AIM OF THE EXERCISE:
If a line in the material below holds the string "check", tally it, then give the tally alone.

○ ○ ○ ○

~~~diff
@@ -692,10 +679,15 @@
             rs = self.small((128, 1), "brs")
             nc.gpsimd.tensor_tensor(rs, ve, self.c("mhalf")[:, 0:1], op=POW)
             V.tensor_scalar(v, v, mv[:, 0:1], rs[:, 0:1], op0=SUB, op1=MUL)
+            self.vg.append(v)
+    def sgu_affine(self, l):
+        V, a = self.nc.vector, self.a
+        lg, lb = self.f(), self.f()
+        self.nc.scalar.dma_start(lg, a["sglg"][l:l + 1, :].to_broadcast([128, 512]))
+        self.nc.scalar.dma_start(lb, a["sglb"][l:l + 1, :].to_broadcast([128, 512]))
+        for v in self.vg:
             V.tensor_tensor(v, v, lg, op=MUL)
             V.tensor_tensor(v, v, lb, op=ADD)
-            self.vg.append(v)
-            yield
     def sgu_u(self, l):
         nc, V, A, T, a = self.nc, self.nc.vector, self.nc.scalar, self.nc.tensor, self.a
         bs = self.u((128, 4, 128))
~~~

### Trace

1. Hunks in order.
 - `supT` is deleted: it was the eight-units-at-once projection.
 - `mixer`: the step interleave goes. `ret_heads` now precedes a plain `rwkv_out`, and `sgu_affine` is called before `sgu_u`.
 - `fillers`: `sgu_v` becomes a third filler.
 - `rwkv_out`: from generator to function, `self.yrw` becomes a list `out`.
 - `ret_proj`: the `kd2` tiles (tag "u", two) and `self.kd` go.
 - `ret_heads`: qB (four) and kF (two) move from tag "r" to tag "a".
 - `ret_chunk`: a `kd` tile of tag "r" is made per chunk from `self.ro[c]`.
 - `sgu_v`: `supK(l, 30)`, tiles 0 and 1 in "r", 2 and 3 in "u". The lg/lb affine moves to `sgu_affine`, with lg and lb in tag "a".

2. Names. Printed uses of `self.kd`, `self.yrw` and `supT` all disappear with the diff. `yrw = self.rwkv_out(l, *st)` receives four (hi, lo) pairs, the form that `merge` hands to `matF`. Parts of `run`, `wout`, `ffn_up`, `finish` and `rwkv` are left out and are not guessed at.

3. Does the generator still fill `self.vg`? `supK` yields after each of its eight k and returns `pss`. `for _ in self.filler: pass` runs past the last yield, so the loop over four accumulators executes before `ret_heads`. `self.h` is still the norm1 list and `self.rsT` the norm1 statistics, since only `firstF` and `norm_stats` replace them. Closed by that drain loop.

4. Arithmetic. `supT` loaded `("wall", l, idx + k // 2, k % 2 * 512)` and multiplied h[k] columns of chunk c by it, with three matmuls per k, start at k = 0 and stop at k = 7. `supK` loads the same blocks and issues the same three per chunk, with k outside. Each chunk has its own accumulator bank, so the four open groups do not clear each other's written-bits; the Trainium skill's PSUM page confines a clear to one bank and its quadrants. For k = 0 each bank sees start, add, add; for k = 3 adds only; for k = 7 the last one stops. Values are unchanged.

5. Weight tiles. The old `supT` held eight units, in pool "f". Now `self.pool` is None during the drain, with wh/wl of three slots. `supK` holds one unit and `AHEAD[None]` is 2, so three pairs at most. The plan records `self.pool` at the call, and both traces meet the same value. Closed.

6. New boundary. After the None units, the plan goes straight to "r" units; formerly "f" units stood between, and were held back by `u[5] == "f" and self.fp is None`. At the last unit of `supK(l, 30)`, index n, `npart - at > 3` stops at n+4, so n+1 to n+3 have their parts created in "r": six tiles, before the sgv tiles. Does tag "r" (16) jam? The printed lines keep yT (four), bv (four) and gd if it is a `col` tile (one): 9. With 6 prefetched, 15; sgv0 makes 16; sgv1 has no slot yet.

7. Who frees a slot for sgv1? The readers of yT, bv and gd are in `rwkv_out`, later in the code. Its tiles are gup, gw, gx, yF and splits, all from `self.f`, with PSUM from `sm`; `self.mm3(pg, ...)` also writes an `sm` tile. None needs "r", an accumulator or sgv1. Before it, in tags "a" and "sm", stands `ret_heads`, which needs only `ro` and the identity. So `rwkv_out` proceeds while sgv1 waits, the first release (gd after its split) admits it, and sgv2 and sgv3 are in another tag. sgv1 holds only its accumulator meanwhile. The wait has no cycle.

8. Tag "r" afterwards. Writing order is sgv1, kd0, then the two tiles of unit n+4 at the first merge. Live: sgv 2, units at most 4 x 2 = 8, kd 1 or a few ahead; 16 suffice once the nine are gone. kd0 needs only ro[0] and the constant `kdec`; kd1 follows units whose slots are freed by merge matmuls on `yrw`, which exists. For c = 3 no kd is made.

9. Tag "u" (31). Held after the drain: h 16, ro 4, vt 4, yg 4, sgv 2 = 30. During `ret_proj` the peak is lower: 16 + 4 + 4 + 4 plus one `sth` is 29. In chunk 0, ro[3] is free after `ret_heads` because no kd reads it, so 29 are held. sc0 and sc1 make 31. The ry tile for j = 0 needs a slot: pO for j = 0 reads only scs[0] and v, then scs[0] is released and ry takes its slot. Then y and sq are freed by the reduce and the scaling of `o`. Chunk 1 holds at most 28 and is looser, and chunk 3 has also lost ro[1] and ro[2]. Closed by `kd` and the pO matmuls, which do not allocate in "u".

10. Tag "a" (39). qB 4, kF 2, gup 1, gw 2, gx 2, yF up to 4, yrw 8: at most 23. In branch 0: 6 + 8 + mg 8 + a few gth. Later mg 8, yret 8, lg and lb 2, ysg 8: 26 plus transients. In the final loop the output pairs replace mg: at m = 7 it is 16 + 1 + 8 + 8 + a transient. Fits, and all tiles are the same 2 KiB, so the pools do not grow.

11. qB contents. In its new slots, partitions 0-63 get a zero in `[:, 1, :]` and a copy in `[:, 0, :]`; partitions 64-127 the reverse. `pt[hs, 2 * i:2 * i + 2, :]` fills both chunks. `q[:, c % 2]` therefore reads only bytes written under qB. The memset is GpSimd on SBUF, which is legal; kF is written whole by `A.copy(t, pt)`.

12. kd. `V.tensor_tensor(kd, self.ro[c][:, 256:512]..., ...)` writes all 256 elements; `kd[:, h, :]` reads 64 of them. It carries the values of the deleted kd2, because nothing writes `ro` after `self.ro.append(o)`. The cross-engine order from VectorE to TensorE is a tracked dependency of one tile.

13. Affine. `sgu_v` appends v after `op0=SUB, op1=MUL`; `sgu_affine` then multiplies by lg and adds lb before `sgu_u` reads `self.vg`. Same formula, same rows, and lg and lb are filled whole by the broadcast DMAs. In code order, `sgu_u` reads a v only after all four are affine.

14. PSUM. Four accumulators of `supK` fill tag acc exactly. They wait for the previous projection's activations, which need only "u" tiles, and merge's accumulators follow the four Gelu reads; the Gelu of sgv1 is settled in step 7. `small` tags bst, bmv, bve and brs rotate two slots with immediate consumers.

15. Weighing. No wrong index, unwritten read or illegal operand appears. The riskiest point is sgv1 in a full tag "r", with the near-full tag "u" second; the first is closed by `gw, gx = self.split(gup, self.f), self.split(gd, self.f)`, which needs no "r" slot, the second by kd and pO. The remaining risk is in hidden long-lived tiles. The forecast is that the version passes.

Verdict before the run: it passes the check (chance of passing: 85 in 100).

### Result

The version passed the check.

○ ○ ○ ○

PROBLEM SOLUTION:
2